> _DATA TO PROCESS_

--------------------

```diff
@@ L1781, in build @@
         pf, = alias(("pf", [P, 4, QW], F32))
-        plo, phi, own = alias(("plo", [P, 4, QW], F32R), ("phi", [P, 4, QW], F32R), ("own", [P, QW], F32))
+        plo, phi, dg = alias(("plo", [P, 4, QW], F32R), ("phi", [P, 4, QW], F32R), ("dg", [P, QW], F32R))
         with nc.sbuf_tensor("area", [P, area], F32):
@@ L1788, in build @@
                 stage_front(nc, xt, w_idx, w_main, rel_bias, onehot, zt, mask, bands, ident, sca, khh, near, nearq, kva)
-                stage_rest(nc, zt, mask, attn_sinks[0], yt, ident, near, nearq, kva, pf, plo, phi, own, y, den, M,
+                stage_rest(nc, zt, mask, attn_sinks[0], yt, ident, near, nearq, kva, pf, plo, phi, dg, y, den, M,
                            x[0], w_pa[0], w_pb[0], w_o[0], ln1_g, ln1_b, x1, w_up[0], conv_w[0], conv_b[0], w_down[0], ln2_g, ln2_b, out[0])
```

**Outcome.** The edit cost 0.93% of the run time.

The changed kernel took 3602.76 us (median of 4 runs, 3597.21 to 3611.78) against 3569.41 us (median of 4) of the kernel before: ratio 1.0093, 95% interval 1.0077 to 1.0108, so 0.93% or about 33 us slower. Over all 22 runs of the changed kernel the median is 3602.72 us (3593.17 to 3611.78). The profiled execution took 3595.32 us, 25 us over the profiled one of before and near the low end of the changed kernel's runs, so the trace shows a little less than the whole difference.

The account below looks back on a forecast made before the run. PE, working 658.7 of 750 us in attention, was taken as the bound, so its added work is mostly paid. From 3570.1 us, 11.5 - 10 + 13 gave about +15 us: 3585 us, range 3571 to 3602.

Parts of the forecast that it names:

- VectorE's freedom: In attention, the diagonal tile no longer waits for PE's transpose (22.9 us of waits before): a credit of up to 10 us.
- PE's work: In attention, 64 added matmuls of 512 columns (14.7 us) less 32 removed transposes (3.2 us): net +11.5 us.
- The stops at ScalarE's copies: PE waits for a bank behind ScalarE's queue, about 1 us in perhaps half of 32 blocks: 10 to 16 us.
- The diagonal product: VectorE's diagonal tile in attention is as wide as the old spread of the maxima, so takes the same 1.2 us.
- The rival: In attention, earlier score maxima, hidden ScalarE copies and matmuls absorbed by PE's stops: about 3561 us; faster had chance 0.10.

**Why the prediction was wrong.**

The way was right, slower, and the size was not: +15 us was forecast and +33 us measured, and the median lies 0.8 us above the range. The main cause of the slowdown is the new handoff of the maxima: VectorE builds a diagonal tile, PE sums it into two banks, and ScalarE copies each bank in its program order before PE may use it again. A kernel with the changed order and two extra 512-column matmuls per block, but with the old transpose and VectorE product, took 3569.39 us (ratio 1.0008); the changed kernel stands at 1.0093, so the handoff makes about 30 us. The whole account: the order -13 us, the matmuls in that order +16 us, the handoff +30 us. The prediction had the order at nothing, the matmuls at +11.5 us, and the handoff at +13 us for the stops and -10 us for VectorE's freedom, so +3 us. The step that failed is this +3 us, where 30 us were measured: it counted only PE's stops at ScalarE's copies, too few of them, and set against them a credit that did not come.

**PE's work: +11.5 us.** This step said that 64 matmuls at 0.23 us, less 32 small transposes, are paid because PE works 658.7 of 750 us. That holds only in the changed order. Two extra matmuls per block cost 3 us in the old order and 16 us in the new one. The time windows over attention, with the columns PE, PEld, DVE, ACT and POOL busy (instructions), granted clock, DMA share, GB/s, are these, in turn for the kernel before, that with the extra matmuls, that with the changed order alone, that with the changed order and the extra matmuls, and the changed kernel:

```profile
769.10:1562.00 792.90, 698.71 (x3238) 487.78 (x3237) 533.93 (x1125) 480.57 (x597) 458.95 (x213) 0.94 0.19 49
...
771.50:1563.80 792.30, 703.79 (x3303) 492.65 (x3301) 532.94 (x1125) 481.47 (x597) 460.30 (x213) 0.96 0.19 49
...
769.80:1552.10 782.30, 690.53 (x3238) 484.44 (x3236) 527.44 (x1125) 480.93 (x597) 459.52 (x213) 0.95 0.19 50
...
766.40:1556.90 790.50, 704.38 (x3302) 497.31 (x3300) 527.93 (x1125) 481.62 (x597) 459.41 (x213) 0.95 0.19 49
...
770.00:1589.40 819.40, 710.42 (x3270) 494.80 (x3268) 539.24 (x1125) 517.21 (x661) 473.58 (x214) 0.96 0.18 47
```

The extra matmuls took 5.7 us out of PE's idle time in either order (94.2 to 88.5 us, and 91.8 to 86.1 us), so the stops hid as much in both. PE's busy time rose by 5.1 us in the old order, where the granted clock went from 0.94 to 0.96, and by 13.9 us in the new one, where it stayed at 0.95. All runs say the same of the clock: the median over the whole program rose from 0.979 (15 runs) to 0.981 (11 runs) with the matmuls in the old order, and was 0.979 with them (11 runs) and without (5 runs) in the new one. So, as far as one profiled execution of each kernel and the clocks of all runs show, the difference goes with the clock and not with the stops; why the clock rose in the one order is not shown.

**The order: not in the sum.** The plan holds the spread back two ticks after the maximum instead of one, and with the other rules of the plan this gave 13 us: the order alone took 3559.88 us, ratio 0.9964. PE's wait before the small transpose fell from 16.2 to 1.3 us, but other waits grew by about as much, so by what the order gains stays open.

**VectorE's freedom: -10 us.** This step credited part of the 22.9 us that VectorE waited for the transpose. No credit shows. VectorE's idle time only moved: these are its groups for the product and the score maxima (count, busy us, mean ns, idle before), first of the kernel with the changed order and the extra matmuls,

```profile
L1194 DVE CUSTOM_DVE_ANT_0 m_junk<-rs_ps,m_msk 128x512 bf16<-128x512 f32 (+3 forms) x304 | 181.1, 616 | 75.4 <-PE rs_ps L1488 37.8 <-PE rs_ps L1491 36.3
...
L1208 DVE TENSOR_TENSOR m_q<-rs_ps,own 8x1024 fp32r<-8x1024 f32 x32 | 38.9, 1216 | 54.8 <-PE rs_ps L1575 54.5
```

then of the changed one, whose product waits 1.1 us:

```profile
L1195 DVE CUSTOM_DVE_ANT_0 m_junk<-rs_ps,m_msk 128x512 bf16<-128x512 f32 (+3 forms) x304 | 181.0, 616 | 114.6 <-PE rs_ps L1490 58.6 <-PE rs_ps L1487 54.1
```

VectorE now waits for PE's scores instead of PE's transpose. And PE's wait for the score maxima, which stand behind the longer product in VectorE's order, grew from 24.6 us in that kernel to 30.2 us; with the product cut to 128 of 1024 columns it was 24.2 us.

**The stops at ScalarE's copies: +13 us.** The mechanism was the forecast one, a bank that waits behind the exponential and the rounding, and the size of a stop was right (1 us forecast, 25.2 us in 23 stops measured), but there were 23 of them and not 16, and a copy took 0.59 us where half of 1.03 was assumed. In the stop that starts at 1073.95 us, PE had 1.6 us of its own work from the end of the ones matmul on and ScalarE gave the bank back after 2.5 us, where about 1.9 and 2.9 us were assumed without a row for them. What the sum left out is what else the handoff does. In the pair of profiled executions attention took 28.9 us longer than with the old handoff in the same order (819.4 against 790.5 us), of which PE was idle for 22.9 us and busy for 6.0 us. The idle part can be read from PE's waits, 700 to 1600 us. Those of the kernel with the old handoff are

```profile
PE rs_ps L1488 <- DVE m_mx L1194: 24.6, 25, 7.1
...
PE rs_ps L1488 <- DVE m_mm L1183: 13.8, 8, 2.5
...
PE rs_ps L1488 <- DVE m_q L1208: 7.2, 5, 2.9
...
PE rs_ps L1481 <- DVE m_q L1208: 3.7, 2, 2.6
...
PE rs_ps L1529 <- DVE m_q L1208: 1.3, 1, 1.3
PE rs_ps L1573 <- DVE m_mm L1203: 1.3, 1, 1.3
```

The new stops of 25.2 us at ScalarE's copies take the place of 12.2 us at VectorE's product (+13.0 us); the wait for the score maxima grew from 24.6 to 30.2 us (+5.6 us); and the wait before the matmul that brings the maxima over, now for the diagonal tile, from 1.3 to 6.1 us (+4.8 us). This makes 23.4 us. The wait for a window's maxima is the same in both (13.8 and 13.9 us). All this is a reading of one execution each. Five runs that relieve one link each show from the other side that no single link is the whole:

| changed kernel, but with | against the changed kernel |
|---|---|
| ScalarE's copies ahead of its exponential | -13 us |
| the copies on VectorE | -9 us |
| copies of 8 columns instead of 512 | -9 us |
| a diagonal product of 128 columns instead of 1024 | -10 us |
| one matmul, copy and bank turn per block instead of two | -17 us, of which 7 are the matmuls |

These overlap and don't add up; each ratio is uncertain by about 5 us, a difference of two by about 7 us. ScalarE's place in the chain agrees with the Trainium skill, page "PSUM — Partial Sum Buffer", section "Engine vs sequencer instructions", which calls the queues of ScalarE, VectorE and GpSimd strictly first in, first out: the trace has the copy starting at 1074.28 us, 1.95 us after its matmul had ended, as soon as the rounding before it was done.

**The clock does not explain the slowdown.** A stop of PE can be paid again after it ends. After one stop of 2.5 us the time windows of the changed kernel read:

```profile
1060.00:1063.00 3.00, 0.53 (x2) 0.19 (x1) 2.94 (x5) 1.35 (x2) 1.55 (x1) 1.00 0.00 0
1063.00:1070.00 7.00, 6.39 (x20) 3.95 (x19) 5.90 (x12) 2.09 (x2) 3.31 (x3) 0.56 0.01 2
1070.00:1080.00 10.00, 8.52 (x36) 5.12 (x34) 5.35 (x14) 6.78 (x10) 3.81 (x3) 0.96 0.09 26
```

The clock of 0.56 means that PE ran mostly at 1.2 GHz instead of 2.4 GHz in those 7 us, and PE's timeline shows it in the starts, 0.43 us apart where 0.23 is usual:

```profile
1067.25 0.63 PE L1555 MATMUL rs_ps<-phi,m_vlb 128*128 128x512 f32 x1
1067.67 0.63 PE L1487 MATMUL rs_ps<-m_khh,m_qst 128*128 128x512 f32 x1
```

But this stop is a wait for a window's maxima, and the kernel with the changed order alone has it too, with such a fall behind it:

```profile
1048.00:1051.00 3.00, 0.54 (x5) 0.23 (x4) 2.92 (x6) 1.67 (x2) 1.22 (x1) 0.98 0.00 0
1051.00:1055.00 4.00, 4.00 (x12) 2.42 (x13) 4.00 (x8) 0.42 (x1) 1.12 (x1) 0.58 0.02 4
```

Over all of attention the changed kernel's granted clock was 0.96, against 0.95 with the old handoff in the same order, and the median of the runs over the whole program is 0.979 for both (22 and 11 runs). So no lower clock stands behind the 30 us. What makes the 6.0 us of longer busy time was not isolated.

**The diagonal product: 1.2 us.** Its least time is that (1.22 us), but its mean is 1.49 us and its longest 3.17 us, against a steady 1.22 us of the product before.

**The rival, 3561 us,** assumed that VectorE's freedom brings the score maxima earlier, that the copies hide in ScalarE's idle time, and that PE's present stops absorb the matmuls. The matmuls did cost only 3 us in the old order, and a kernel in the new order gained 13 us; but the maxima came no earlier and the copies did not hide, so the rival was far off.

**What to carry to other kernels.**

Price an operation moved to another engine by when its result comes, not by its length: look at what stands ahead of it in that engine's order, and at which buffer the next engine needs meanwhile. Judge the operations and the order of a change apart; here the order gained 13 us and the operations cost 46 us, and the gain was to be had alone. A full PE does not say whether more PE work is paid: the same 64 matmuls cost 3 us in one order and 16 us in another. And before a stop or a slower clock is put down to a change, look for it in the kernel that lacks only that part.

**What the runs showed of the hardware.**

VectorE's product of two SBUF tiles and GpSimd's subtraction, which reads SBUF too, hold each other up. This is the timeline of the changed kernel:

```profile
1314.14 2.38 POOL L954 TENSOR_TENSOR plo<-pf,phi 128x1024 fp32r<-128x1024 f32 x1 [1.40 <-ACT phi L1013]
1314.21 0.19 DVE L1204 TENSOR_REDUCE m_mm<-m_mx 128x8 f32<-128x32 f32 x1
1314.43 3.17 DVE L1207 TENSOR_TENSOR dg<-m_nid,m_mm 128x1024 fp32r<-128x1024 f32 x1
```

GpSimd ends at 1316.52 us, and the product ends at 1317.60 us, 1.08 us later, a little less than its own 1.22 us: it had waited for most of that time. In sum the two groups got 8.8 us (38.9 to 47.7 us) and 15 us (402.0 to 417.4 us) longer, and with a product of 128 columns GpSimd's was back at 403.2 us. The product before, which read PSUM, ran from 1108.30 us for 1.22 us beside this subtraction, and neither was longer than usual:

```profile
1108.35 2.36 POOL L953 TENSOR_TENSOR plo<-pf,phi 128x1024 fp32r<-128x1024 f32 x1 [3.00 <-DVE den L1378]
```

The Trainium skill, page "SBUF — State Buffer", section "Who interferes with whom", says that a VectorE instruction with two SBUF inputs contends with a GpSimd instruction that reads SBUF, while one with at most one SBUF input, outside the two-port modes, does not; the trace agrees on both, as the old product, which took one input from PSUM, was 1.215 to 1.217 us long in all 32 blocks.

--------------------

Scan the data for lines containing "mostly" and copy all of them.

> _TASK OUTPUT_
The account below looks back on a forecast made before the run. PE, working 658.7 of 750 us in attention, was taken as the bound, so its added work is mostly paid. From 3570.1 us, 11.5 - 10 + 13 gave about +15 us: 3585 us, range 3571 to 3602.
The clock of 0.56 means that PE ran mostly at 1.2 GHz instead of 2.4 GHz in those 7 us, and PE's timeline shows it in the starts, 0.43 us apart where 0.23 is usual:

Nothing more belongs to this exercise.